Exercise details => Where a line in the records holds "indexes", count it once; return only the final number.

Records =>

--- START ---

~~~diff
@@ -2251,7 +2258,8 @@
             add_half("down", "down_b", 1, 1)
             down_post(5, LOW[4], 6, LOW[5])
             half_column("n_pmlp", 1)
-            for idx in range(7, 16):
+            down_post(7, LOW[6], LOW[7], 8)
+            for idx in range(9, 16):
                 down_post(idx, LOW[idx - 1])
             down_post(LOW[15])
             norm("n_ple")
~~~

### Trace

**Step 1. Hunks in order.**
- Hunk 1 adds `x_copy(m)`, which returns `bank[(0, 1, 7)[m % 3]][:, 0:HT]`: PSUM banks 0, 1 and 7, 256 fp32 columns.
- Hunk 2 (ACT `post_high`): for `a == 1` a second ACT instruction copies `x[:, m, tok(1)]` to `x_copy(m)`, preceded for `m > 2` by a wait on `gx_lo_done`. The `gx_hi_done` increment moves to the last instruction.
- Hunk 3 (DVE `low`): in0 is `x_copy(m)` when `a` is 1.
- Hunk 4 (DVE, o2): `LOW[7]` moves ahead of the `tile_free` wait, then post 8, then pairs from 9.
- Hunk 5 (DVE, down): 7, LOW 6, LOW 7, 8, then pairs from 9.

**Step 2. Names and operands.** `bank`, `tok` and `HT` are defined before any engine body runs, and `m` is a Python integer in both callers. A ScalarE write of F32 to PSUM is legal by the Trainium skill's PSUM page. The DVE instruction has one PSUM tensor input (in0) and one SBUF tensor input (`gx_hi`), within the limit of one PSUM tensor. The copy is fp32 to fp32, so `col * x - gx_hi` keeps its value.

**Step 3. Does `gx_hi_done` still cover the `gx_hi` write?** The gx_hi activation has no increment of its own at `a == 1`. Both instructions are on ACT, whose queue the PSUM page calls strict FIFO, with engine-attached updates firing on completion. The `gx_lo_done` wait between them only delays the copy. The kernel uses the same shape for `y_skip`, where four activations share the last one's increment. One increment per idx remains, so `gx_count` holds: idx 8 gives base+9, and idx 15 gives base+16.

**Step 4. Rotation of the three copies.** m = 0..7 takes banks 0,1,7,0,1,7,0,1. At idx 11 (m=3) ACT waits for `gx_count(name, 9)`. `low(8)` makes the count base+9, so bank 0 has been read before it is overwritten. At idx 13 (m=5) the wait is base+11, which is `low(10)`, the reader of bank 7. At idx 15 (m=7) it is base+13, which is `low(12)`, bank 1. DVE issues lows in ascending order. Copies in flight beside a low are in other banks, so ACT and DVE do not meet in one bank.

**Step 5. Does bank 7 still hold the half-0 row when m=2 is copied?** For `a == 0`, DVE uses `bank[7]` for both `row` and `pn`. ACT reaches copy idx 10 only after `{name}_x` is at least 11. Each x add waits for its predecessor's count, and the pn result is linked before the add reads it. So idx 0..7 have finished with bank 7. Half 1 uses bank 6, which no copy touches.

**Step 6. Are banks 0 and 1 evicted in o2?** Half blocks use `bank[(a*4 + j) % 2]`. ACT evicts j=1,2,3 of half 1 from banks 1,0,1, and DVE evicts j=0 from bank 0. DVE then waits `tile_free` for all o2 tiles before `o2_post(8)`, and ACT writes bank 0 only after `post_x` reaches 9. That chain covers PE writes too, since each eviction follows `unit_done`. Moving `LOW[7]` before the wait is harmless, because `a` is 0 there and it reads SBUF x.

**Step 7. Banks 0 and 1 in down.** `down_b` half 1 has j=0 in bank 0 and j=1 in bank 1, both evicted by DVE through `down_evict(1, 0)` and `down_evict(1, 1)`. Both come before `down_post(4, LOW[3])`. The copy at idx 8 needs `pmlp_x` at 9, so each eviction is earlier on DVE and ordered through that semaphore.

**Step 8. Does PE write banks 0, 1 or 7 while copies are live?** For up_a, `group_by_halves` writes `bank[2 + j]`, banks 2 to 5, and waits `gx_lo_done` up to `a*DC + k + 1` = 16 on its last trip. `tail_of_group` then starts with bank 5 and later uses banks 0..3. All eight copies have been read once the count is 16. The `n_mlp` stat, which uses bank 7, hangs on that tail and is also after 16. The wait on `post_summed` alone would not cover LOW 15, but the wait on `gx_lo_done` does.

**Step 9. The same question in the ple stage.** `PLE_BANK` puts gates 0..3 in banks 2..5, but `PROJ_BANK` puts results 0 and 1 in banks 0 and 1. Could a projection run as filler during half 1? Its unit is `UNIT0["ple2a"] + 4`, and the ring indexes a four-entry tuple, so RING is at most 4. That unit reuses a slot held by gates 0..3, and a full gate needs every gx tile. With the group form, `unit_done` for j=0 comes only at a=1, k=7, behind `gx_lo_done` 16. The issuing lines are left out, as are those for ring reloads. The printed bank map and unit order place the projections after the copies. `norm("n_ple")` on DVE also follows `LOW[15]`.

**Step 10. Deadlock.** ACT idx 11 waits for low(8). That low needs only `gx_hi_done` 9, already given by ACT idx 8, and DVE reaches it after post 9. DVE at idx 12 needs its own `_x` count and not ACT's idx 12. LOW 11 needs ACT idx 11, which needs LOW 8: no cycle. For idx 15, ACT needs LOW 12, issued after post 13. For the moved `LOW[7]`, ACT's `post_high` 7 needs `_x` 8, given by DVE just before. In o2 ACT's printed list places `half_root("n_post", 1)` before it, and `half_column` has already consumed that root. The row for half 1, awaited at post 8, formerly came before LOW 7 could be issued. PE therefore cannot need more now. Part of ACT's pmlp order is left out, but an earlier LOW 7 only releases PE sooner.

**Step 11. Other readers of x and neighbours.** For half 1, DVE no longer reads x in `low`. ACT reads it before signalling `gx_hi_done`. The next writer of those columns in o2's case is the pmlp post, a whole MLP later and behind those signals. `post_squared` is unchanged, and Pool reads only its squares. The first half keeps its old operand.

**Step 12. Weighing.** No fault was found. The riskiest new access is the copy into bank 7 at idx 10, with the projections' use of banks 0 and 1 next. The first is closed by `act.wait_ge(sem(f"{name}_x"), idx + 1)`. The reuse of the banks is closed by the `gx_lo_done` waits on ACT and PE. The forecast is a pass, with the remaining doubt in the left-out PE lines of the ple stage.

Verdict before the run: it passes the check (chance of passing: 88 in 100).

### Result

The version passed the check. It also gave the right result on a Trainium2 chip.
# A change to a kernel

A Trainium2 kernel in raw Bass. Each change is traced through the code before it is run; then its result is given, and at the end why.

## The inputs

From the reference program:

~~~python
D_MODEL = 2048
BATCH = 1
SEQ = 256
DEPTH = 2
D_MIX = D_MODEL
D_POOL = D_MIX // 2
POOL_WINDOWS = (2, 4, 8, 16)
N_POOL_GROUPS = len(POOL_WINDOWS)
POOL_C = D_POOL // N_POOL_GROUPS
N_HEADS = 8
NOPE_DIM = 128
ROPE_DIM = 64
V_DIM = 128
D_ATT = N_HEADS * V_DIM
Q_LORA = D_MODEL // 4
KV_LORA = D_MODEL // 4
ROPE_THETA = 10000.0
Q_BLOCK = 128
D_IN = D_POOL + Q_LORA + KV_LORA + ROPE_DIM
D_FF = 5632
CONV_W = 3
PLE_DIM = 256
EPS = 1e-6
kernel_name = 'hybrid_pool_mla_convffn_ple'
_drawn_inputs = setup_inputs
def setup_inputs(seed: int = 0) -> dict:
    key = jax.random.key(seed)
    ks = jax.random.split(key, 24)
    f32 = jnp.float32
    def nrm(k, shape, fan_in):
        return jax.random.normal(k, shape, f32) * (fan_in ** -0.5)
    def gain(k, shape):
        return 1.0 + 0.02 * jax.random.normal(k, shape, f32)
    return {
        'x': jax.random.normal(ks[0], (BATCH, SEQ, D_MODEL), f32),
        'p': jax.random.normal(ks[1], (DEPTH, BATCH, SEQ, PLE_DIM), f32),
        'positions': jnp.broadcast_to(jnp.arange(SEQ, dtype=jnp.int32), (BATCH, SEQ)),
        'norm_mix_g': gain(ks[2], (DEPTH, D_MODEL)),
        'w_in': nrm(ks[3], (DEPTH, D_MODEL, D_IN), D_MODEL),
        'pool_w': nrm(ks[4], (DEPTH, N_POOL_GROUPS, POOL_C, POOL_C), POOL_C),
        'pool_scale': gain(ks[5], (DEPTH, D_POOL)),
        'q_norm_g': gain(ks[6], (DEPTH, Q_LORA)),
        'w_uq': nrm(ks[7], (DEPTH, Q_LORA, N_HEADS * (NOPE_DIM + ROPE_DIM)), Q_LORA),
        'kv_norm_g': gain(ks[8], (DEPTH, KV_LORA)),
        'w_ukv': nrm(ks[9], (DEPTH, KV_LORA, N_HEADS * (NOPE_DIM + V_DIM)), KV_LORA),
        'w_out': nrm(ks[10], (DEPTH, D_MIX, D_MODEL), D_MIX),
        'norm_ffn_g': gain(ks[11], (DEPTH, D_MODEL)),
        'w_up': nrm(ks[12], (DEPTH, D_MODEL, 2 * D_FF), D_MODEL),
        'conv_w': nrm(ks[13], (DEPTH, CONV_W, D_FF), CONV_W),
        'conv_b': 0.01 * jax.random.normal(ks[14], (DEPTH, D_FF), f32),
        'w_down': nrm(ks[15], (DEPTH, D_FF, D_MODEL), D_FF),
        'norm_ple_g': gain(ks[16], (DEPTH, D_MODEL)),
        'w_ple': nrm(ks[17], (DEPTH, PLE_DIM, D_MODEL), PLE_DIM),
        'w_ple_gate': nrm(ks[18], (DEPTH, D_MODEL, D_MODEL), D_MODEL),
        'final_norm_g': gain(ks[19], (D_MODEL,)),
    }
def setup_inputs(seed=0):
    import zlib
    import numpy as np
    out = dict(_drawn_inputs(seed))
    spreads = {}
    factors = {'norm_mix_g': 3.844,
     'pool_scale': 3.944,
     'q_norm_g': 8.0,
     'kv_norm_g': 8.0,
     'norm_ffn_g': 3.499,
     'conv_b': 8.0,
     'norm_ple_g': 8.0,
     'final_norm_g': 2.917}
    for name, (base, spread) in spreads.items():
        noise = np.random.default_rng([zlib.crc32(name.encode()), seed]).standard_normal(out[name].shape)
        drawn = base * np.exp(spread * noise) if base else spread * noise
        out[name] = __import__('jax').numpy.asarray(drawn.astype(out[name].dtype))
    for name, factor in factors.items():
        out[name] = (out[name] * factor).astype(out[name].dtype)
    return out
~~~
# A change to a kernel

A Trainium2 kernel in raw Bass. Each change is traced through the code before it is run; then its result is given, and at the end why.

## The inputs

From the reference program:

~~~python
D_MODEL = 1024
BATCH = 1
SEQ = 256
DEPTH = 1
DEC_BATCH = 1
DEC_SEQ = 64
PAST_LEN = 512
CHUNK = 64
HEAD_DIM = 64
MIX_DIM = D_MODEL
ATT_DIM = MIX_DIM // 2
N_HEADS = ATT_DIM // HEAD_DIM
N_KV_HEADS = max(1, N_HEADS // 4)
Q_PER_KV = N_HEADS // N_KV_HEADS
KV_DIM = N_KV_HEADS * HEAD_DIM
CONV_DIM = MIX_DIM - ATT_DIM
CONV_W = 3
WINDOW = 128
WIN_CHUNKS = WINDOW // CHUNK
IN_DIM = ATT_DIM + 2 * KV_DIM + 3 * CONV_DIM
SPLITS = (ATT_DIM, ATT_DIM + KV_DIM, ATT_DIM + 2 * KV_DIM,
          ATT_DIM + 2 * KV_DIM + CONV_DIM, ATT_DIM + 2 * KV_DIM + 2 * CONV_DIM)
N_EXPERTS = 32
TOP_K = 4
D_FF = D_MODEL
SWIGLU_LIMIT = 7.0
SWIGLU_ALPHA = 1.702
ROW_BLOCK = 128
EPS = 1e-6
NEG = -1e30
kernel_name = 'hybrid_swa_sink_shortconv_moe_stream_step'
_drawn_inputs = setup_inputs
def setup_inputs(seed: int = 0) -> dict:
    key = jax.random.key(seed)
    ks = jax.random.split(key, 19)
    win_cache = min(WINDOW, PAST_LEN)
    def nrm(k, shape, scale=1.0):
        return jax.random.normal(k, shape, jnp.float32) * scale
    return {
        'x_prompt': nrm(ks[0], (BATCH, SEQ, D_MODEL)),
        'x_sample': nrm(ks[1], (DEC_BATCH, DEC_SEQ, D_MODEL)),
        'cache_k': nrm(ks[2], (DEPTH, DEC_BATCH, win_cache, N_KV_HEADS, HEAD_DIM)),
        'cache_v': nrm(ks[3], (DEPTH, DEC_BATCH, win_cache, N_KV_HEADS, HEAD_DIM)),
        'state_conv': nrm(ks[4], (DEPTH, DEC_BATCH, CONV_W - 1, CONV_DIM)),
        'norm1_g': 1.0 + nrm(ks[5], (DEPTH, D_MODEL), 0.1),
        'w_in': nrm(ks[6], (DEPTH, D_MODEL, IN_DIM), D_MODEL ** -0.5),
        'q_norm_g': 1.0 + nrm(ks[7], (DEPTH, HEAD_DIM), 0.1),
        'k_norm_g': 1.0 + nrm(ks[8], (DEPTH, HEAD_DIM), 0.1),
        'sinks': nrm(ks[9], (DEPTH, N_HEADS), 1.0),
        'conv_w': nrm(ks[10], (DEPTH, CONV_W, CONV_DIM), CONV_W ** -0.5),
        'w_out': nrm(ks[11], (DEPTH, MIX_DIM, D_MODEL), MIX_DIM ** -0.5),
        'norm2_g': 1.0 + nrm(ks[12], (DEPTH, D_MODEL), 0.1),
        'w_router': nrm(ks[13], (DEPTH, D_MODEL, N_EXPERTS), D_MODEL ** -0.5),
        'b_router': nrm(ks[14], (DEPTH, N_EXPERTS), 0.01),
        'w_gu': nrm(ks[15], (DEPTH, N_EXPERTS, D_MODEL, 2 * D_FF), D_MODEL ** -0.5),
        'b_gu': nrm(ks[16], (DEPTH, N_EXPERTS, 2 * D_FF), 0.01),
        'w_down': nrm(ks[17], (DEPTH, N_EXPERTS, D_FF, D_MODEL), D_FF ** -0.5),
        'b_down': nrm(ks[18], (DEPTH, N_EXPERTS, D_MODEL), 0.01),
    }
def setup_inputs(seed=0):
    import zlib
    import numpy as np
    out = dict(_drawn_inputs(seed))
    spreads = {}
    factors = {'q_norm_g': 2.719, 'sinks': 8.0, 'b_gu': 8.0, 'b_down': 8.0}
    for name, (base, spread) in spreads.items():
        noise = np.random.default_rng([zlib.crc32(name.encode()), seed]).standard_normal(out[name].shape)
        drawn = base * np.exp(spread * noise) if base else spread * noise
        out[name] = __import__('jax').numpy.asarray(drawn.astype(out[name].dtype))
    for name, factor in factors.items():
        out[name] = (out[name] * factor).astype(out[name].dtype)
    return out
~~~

--- END ---
--- START ---

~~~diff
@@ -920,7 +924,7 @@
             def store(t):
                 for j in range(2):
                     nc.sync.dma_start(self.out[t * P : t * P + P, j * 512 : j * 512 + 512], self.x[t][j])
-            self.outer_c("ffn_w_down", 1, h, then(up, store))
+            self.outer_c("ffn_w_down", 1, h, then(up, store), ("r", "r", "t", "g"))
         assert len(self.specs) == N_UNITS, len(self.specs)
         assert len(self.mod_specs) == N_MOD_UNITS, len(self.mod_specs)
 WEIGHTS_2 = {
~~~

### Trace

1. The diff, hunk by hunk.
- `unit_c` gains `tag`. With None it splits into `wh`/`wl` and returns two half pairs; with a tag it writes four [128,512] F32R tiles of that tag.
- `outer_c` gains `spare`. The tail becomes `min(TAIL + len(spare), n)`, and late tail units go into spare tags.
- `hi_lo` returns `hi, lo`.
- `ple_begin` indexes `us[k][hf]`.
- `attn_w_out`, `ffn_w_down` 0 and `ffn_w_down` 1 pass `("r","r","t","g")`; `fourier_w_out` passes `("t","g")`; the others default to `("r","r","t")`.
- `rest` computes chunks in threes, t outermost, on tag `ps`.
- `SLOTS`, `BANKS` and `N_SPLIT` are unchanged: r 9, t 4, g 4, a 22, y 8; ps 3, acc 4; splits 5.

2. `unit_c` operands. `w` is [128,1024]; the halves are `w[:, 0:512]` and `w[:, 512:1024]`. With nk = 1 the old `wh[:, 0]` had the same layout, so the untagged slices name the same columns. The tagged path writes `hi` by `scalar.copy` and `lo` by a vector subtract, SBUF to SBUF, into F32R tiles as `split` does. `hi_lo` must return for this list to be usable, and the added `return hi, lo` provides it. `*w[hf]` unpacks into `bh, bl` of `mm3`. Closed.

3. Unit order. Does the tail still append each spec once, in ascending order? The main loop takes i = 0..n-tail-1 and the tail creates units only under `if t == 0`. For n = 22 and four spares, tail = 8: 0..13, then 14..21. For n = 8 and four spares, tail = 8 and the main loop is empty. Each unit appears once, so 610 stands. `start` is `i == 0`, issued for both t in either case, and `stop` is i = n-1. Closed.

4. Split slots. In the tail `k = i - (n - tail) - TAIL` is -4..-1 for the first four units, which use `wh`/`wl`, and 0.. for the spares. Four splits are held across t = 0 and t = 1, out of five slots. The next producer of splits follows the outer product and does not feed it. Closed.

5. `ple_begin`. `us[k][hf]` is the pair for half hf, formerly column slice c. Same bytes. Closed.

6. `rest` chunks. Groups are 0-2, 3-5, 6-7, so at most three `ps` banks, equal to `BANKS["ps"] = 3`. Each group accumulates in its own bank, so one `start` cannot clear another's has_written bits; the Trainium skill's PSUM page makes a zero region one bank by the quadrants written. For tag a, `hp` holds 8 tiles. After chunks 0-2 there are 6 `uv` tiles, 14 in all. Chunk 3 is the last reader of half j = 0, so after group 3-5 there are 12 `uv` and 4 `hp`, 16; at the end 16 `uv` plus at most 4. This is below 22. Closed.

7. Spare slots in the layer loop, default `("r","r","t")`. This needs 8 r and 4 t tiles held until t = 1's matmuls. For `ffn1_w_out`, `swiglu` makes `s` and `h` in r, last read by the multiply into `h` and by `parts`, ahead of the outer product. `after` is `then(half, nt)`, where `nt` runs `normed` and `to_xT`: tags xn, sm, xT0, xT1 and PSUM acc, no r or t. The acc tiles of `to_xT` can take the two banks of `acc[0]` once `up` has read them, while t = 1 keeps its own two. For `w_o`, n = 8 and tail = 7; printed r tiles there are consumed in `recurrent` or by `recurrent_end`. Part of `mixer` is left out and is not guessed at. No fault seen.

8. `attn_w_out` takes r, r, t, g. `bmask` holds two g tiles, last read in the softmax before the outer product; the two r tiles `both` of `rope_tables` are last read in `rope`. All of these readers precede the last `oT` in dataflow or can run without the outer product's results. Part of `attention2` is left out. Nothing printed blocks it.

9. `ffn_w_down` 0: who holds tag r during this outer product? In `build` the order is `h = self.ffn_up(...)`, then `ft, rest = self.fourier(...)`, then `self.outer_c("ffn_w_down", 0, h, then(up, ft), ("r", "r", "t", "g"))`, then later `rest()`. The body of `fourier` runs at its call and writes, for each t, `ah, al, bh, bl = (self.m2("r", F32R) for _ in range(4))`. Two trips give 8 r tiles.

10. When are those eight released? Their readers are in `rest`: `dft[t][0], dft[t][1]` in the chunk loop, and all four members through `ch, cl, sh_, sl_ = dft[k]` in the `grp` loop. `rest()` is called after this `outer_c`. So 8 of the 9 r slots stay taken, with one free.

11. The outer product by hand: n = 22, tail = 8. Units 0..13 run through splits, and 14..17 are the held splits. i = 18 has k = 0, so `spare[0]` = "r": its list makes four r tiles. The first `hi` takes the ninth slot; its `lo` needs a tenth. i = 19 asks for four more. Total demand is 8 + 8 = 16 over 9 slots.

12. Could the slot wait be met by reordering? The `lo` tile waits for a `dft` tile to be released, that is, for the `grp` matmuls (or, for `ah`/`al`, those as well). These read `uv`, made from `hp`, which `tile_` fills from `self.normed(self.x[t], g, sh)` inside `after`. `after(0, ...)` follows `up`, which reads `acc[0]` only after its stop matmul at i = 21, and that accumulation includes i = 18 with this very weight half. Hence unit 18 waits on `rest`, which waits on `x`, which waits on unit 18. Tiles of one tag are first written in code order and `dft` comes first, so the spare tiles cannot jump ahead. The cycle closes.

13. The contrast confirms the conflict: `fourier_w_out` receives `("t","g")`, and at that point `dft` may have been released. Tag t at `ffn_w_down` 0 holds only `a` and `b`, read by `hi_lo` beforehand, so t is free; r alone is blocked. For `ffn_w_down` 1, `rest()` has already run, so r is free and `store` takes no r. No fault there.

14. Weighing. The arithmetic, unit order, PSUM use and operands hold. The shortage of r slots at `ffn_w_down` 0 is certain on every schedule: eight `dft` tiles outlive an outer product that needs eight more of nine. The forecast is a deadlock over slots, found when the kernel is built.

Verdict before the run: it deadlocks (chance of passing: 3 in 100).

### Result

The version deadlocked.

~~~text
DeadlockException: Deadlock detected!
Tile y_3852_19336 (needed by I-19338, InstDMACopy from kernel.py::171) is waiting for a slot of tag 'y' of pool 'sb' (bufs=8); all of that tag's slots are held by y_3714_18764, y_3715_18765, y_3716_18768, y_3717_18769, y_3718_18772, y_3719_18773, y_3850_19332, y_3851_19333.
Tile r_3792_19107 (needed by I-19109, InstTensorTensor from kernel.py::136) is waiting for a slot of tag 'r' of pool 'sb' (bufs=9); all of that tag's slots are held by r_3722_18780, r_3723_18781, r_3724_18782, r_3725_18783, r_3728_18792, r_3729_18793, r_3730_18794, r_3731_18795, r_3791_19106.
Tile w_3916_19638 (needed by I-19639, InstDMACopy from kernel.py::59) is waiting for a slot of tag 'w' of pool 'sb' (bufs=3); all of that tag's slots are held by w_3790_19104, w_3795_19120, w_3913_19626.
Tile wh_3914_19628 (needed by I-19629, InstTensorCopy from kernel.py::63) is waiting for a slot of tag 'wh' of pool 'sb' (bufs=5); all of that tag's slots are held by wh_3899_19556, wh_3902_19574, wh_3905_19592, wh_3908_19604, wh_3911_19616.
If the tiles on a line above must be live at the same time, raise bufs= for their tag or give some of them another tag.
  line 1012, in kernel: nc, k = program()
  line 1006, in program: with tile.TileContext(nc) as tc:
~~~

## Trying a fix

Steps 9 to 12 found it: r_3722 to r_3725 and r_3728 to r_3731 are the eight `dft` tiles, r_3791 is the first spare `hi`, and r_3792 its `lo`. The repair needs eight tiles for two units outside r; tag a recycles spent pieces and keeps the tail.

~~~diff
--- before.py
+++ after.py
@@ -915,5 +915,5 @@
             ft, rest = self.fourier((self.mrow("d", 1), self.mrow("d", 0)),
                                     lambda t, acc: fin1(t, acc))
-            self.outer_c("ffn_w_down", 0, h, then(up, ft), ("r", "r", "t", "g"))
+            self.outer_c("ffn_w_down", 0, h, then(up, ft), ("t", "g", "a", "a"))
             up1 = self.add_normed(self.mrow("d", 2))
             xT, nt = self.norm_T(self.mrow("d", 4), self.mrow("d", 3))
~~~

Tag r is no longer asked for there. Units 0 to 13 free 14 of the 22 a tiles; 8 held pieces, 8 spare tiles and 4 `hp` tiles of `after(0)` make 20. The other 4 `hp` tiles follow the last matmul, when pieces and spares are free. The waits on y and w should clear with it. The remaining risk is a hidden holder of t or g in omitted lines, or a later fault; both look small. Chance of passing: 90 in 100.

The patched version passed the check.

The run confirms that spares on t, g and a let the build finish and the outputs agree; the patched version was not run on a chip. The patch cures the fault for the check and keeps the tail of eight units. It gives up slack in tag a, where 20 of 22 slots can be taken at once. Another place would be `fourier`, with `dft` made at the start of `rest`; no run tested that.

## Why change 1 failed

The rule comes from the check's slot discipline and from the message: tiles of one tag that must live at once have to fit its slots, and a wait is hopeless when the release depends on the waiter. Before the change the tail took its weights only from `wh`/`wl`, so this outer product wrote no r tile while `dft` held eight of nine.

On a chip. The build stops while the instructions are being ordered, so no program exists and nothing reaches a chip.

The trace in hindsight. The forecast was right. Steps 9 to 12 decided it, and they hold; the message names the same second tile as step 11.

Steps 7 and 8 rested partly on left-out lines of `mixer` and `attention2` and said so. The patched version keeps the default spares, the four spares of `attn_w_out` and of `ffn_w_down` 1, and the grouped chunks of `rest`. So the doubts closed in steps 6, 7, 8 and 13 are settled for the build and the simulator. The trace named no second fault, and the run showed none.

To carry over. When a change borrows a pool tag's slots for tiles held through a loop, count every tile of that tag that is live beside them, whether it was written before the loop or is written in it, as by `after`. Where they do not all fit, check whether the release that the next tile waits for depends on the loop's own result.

--- END ---

Written response => 2